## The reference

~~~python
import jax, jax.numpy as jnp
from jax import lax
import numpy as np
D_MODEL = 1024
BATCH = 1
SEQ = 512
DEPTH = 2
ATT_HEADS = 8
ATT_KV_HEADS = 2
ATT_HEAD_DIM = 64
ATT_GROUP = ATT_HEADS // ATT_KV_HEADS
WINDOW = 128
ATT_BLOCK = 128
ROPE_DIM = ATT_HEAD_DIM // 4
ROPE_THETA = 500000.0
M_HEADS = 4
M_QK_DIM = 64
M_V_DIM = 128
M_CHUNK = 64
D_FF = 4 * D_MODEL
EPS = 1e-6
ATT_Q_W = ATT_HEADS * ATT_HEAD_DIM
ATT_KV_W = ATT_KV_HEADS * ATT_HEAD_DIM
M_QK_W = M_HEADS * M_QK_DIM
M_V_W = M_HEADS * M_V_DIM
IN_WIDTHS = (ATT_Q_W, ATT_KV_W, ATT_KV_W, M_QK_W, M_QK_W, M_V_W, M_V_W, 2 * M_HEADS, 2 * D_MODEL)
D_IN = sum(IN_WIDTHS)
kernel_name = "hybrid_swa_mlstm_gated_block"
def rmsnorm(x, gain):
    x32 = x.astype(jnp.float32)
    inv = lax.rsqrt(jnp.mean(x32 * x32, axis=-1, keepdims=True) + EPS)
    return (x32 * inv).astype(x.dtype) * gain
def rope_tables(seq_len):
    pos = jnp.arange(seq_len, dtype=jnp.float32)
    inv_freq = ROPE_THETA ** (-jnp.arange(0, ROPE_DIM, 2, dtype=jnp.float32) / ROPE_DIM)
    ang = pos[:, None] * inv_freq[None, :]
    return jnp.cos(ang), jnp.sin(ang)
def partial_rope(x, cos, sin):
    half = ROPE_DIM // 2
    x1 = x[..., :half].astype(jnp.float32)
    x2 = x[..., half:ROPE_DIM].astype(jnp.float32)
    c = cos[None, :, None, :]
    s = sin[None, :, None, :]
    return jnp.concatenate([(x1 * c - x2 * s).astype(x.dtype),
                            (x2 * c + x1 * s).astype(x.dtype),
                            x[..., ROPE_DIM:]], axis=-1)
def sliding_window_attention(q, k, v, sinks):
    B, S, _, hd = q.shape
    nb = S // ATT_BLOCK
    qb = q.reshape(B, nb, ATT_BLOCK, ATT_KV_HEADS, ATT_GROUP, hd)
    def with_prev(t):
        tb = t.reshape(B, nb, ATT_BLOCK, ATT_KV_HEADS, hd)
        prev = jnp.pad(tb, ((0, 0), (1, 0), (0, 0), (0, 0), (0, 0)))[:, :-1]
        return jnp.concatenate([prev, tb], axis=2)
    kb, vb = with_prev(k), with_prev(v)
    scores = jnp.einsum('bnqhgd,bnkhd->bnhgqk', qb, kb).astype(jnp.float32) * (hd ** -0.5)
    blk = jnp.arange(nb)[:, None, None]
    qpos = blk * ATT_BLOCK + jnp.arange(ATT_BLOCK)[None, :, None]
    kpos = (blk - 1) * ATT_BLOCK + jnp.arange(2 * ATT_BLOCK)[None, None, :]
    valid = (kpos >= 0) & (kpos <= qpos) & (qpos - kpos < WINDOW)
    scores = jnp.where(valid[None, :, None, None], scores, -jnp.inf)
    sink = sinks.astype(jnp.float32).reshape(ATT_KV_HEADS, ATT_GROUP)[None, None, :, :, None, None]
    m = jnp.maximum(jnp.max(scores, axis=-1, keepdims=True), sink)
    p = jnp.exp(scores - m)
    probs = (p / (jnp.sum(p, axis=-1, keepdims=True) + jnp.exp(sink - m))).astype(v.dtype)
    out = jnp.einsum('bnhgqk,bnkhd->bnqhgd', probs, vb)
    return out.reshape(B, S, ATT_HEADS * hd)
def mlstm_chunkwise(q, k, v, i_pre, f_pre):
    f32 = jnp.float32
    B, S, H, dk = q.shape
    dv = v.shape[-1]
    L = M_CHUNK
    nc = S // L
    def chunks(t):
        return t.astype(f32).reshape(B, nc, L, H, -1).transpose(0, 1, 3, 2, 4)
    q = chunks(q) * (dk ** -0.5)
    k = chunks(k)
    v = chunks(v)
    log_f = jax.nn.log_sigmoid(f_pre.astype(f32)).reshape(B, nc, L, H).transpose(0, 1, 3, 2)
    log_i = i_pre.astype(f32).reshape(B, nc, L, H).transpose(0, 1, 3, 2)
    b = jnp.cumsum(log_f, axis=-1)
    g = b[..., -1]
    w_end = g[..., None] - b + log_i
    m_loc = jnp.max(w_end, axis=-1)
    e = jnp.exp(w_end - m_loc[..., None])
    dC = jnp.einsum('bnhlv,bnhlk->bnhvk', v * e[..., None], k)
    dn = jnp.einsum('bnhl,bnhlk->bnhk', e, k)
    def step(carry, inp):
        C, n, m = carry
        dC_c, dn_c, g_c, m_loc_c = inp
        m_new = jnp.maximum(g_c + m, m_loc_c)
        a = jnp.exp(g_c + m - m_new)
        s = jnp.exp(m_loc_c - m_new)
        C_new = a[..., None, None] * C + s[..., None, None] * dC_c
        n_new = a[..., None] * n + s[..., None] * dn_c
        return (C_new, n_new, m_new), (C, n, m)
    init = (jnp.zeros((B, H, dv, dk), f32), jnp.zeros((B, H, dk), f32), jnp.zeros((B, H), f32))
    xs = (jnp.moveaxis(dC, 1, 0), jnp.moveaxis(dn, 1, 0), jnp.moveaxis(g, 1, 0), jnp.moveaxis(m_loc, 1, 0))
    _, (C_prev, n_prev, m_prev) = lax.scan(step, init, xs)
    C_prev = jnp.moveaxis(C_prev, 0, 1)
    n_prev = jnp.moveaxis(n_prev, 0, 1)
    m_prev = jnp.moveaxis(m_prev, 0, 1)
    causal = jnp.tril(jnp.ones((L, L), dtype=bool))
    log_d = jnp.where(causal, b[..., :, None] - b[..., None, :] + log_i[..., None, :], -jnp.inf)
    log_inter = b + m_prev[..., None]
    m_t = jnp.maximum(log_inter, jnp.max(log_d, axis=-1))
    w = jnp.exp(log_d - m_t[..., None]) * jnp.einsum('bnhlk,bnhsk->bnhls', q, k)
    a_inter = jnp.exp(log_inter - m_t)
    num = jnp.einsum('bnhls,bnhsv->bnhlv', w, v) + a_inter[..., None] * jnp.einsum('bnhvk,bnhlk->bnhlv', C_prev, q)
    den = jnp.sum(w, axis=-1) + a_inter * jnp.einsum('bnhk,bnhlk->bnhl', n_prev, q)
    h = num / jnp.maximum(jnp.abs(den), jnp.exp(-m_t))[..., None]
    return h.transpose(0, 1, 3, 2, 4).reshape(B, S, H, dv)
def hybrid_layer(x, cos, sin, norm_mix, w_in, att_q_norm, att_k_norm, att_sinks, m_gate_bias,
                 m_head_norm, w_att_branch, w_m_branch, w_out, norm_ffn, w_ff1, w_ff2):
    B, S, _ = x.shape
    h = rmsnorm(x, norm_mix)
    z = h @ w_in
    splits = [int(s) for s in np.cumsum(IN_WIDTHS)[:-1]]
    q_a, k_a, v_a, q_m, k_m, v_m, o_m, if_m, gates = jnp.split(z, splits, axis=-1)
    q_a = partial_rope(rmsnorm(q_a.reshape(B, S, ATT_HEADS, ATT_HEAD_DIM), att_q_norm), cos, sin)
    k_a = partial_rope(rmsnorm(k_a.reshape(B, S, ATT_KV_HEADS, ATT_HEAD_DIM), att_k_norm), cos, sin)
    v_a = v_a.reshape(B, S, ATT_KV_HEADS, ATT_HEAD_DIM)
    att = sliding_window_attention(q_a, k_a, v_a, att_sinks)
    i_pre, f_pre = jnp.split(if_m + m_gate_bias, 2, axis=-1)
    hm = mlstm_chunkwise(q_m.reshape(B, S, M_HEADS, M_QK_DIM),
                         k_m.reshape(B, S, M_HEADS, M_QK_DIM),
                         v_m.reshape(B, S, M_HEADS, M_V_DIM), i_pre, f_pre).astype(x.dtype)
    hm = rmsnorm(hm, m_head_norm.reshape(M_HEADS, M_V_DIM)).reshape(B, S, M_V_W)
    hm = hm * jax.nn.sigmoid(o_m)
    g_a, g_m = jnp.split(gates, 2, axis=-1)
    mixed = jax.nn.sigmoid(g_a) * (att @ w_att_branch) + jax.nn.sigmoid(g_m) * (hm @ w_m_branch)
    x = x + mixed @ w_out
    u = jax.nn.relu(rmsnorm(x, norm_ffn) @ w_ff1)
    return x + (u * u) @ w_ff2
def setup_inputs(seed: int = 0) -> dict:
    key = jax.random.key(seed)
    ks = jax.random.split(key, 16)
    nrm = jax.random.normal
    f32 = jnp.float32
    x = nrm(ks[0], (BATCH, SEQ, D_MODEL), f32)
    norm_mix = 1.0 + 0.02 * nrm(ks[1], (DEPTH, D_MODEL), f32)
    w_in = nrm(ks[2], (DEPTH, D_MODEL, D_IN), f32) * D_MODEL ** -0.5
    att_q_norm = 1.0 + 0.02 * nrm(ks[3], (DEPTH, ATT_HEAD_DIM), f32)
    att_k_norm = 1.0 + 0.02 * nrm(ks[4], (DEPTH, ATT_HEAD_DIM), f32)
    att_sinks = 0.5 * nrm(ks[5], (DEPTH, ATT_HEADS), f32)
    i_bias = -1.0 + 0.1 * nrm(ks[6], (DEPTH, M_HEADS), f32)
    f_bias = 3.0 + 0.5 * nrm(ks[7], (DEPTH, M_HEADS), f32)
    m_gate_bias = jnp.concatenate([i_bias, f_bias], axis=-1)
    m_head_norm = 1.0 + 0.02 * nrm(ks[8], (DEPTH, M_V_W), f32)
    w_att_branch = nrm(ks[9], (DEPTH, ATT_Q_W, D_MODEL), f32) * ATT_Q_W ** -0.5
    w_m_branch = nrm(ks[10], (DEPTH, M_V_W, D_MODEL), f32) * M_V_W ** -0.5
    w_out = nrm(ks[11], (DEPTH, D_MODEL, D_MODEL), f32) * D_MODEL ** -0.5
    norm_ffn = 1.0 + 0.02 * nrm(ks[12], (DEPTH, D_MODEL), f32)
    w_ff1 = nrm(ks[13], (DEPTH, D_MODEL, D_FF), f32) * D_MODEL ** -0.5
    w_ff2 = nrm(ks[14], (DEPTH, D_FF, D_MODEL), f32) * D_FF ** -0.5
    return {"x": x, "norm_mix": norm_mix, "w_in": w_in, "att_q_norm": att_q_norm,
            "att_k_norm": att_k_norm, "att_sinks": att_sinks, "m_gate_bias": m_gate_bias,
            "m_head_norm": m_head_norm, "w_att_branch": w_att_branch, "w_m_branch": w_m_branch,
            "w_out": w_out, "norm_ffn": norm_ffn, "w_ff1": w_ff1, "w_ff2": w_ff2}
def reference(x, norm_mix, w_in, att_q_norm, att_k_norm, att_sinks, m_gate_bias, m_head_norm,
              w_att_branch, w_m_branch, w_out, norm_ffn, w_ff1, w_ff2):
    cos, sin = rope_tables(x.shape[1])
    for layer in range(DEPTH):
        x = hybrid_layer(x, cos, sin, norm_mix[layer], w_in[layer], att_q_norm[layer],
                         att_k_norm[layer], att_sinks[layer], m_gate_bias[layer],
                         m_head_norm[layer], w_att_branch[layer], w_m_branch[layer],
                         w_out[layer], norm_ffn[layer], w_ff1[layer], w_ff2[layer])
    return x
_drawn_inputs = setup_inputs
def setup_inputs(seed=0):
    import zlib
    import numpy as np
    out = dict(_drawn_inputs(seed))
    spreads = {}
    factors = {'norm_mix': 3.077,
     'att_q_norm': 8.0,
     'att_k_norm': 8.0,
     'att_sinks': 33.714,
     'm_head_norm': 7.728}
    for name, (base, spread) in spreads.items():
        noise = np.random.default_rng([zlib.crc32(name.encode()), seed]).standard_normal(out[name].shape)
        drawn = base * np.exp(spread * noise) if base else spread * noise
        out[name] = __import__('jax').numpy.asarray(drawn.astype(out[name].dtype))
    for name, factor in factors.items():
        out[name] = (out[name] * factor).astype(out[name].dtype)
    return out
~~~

# The problem:
Across these entries, count each line where the string "bnqhgd" shows up. Give only the count.

# Result for this task:
2